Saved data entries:
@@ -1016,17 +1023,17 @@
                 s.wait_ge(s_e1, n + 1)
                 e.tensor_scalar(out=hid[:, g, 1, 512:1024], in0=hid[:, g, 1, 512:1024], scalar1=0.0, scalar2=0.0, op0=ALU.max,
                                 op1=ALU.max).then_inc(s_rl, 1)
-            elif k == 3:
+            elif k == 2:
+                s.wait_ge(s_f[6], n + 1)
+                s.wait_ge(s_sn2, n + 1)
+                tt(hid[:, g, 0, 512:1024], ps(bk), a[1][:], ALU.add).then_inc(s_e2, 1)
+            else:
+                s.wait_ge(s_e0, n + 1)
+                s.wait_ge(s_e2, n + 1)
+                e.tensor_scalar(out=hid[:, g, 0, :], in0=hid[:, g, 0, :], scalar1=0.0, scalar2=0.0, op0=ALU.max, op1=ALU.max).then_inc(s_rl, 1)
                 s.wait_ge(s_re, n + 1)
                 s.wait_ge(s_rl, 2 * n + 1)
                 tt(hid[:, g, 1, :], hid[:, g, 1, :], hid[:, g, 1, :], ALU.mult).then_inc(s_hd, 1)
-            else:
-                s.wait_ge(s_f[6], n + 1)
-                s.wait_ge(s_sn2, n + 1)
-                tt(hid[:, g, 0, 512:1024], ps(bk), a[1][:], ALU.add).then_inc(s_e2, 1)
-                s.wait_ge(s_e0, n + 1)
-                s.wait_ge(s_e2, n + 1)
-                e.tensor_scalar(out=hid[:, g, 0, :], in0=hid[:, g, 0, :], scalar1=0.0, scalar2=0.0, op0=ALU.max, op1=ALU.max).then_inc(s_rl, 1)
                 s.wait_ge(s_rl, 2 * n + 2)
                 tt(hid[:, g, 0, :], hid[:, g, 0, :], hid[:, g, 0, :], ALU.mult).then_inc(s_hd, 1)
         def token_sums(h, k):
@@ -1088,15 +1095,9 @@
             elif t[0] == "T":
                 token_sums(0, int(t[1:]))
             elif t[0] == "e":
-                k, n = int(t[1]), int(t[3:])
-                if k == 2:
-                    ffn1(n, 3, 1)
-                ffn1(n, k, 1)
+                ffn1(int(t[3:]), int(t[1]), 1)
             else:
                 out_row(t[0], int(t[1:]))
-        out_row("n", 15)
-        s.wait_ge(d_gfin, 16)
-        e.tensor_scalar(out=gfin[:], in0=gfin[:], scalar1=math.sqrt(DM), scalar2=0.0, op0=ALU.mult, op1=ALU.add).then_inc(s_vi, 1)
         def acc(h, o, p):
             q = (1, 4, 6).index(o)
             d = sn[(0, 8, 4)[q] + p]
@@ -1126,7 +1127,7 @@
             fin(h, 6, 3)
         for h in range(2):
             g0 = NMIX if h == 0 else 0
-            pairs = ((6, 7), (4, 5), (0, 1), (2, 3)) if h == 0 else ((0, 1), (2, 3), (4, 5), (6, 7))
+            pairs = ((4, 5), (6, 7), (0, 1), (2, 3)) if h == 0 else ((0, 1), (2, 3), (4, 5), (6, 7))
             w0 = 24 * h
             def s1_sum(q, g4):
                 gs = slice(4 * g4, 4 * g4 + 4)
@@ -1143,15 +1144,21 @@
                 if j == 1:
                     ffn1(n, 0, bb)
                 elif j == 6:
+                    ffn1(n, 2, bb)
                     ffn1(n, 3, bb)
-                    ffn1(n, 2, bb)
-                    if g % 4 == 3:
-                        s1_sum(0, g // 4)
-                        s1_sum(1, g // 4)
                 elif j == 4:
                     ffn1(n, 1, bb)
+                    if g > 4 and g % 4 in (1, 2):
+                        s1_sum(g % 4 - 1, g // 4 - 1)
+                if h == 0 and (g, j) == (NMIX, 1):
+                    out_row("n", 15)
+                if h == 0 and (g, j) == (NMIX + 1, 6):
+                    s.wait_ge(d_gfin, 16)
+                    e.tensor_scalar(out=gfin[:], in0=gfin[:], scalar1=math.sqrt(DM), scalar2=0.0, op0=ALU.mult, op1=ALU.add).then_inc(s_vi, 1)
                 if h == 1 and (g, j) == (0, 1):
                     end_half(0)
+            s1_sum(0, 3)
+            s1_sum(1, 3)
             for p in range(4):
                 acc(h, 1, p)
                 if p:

- [What you have to do] Which of the lines above carry the string "else"? Pick them out and copy them.

- [Your solution]
+            else:
-            else:
             else:
             g0 = NMIX if h == 0 else 0
-            pairs = ((6, 7), (4, 5), (0, 1), (2, 3)) if h == 0 else ((0, 1), (2, 3), (4, 5), (6, 7))
+            pairs = ((4, 5), (6, 7), (0, 1), (2, 3)) if h == 0 else ((0, 1), (2, 3), (4, 5), (6, 7))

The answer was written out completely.